# Exercise objective:
From the line that contains "split_big(5, 16), None)" through the line that contains "a_z, a_e, soft", output every line of the listing below exactly and leave out all the rest.

# Input data:

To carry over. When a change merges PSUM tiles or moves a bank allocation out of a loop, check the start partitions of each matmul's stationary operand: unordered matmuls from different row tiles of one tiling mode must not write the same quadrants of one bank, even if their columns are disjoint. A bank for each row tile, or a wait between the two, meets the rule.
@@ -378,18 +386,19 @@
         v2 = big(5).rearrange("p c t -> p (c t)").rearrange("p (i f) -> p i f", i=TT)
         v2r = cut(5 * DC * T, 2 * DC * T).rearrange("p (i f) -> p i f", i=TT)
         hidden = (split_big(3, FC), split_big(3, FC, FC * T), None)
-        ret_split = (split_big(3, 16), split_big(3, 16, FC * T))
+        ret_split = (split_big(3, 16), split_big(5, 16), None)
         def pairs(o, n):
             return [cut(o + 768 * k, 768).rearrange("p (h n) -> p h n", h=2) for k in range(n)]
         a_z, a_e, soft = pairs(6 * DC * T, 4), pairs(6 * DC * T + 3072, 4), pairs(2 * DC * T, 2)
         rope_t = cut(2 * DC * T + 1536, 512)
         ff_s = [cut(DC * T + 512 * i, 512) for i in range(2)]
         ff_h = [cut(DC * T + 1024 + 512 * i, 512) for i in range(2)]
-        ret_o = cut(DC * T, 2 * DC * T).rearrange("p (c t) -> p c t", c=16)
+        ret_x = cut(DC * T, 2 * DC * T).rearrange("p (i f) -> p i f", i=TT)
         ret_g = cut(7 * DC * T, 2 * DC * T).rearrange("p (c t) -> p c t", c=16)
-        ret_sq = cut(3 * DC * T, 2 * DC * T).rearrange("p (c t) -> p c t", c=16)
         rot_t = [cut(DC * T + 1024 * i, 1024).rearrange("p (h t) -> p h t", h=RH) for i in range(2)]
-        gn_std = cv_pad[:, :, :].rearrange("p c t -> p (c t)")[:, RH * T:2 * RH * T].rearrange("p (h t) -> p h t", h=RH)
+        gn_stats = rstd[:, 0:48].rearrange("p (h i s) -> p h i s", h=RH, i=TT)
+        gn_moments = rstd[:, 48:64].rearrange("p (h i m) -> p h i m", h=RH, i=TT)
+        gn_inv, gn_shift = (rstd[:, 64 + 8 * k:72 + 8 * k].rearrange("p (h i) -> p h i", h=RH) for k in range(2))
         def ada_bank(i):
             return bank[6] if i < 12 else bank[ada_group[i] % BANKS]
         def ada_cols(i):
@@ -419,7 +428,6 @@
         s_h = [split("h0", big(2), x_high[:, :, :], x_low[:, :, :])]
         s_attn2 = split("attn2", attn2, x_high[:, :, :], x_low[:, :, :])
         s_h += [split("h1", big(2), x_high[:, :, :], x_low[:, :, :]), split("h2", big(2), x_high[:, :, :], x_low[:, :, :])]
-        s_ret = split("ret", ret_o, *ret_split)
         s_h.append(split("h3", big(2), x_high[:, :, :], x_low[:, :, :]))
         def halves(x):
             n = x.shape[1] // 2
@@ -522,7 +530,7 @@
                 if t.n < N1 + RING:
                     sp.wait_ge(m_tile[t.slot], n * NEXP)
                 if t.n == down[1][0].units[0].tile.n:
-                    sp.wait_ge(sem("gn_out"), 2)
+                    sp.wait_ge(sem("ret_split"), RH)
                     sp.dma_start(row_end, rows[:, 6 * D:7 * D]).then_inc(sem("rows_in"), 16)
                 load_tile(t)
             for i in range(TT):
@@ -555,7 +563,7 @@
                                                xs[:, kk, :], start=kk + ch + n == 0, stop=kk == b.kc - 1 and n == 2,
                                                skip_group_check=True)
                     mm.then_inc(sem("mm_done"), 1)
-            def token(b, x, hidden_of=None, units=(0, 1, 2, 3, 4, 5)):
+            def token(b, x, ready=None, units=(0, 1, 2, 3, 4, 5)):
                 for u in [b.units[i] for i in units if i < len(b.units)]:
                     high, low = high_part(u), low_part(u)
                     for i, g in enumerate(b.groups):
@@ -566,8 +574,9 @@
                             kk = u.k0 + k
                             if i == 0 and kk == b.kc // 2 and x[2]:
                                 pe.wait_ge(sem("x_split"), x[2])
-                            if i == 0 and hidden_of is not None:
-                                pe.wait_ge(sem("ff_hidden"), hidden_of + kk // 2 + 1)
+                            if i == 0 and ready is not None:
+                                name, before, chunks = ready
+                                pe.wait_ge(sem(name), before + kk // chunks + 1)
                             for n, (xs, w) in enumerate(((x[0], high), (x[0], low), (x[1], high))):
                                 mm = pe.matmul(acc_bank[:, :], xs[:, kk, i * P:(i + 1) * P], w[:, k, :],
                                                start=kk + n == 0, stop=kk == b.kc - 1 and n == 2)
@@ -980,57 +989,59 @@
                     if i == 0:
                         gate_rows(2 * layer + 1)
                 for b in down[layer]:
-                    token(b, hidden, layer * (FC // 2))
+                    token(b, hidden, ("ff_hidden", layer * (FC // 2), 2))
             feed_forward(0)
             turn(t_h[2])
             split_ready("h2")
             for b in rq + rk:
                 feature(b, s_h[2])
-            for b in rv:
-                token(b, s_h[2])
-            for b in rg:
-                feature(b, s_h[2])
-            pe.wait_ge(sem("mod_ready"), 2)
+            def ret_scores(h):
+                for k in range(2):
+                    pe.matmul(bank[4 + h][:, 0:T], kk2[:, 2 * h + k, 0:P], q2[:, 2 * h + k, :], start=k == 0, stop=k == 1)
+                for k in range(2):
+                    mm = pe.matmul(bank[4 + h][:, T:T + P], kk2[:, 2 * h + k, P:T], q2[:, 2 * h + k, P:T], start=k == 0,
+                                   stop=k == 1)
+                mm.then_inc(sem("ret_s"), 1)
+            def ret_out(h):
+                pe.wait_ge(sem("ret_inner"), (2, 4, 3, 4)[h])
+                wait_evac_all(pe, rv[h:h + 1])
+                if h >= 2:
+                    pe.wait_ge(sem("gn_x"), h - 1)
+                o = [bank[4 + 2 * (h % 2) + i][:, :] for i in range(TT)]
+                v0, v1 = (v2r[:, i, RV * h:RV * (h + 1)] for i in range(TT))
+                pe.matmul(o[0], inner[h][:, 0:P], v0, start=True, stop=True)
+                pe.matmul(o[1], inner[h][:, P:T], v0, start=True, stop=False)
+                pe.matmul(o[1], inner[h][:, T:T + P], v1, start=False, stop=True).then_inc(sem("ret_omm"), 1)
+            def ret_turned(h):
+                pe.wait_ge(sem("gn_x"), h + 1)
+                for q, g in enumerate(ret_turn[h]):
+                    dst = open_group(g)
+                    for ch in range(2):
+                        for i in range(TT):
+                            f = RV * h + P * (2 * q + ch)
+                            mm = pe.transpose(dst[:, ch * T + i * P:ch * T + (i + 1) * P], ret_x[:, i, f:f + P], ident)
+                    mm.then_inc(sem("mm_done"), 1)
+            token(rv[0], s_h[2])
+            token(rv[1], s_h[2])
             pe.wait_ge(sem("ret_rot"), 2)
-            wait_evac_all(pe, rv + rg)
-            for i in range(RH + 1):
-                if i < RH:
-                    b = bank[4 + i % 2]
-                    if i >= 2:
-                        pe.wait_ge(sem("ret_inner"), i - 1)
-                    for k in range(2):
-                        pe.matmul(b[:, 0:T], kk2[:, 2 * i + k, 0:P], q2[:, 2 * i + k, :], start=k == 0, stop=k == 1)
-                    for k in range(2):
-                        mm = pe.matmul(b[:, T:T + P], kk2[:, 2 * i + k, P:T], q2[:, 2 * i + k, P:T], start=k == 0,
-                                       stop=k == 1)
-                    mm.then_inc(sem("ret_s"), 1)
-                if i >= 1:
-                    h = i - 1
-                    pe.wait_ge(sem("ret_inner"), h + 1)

# Your solution:
+        ret_split = (split_big(3, 16), split_big(5, 16), None)
         def pairs(o, n):
             return [cut(o + 768 * k, 768).rearrange("p (h n) -> p h n", h=2) for k in range(n)]
         a_z, a_e, soft = pairs(6 * DC * T, 4), pairs(6 * DC * T + 3072, 4), pairs(2 * DC * T, 2)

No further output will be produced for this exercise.